Data listing: Begin
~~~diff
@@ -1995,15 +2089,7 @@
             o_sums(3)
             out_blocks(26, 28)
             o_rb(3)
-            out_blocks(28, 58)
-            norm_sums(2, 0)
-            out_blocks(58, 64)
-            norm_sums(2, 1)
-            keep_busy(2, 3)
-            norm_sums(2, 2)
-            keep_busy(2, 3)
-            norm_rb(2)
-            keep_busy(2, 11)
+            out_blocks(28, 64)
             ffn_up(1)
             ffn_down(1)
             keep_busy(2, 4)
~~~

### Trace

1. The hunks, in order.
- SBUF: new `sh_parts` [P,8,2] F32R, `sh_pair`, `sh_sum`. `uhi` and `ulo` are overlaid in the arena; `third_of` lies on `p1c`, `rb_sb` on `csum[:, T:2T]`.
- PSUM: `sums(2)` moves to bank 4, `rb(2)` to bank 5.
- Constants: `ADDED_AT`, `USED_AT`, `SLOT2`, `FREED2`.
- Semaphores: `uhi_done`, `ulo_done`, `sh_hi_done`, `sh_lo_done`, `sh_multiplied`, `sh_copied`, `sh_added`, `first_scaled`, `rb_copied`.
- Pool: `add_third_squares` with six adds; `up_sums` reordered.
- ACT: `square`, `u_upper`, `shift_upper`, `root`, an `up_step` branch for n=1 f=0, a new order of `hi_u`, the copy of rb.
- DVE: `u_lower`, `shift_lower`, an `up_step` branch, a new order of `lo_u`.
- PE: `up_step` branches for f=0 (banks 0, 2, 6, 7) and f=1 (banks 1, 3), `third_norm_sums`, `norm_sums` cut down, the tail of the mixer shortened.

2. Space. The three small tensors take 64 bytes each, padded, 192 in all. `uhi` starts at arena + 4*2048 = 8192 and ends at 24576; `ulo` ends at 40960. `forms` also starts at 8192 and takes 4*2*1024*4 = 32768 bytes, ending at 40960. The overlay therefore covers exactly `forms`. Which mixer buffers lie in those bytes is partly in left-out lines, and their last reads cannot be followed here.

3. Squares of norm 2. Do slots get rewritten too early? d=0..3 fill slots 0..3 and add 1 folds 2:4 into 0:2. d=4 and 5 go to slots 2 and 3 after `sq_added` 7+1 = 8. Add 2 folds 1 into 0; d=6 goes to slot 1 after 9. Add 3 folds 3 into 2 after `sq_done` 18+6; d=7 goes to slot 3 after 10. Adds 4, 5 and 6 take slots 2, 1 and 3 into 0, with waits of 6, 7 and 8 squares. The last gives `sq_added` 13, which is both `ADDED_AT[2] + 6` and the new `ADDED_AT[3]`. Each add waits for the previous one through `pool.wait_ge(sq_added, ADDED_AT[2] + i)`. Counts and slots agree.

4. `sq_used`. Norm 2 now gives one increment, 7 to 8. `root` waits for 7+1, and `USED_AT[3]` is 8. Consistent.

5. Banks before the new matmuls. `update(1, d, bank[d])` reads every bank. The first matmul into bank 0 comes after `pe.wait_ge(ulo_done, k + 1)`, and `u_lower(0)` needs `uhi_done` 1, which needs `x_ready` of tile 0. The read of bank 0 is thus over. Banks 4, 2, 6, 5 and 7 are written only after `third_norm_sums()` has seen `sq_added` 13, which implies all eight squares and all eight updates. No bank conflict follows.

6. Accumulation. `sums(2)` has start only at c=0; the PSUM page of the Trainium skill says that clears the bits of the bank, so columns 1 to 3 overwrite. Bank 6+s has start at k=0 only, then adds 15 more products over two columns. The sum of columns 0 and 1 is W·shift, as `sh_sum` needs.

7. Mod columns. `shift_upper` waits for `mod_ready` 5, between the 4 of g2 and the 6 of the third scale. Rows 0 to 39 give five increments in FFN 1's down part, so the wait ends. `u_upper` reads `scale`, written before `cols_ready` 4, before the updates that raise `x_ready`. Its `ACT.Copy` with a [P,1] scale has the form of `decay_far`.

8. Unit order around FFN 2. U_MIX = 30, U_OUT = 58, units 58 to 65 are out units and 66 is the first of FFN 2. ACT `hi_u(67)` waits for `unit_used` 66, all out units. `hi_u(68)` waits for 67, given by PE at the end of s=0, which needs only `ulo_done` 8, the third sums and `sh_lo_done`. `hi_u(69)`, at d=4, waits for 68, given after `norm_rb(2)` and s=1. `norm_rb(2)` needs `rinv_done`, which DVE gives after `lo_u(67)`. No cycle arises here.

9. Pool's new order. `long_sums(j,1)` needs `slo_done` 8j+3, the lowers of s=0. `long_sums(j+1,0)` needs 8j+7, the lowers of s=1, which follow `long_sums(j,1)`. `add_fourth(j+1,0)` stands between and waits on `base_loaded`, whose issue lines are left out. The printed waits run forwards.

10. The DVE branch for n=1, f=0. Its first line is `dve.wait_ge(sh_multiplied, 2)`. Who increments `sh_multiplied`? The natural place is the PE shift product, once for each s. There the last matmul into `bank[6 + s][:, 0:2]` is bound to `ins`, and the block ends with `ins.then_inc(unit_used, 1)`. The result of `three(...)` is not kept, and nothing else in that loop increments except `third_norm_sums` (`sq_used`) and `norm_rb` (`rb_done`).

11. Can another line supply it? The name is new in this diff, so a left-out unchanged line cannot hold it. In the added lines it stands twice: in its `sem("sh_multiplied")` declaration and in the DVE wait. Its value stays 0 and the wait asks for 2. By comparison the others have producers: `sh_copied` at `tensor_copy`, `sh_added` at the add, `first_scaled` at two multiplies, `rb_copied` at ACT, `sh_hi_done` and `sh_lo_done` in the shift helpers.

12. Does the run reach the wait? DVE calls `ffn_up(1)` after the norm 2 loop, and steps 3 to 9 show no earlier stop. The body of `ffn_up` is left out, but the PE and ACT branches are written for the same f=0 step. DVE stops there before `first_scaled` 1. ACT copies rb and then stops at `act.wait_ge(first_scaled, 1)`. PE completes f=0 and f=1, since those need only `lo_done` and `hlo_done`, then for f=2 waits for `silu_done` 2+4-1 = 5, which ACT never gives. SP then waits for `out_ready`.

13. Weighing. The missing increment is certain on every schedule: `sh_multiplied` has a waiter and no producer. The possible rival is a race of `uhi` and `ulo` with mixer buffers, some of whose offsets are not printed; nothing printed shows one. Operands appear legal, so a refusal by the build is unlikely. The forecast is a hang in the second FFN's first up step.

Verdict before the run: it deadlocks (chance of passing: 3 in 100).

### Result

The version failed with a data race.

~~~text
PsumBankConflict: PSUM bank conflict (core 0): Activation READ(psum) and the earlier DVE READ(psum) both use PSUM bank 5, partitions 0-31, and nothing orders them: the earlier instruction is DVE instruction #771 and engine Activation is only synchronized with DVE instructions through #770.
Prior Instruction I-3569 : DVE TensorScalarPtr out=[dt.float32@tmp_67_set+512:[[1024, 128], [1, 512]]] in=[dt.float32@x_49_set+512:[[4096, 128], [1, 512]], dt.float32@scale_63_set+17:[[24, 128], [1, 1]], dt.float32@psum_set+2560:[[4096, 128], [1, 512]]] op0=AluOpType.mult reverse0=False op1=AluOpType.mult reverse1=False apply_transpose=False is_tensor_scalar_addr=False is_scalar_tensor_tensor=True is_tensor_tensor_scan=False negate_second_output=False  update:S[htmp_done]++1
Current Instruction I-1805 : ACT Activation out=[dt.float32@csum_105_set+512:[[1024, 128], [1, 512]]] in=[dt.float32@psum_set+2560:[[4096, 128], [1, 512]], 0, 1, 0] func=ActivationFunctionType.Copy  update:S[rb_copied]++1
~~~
Data listing: End
### Assignment
As the answer, set down only the lines from the data above between the one holding "8. Unit order" and the one holding "10. The DVE", inclusive, exactly as they read.

### Task response
8. Unit order around FFN 2. U_MIX = 30, U_OUT = 58, units 58 to 65 are out units and 66 is the first of FFN 2. ACT `hi_u(67)` waits for `unit_used` 66, all out units. `hi_u(68)` waits for 67, given by PE at the end of s=0, which needs only `ulo_done` 8, the third sums and `sh_lo_done`. `hi_u(69)`, at d=4, waits for 68, given after `norm_rb(2)` and s=1. `norm_rb(2)` needs `rinv_done`, which DVE gives after `lo_u(67)`. No cycle arises here.

9. Pool's new order. `long_sums(j,1)` needs `slo_done` 8j+3, the lowers of s=0. `long_sums(j+1,0)` needs 8j+7, the lowers of s=1, which follow `long_sums(j,1)`. `add_fourth(j+1,0)` stands between and waits on `base_loaded`, whose issue lines are left out. The printed waits run forwards.

10. The DVE branch for n=1, f=0. Its first line is `dve.wait_ge(sh_multiplied, 2)`. Who increments `sh_multiplied`? The natural place is the PE shift product, once for each s. There the last matmul into `bank[6 + s][:, 0:2]` is bound to `ins`, and the block ends with `ins.then_inc(unit_used, 1)`. The result of `three(...)` is not kept, and nothing else in that loop increments except `third_norm_sums` (`sq_used`) and `norm_rb` (`rb_done`).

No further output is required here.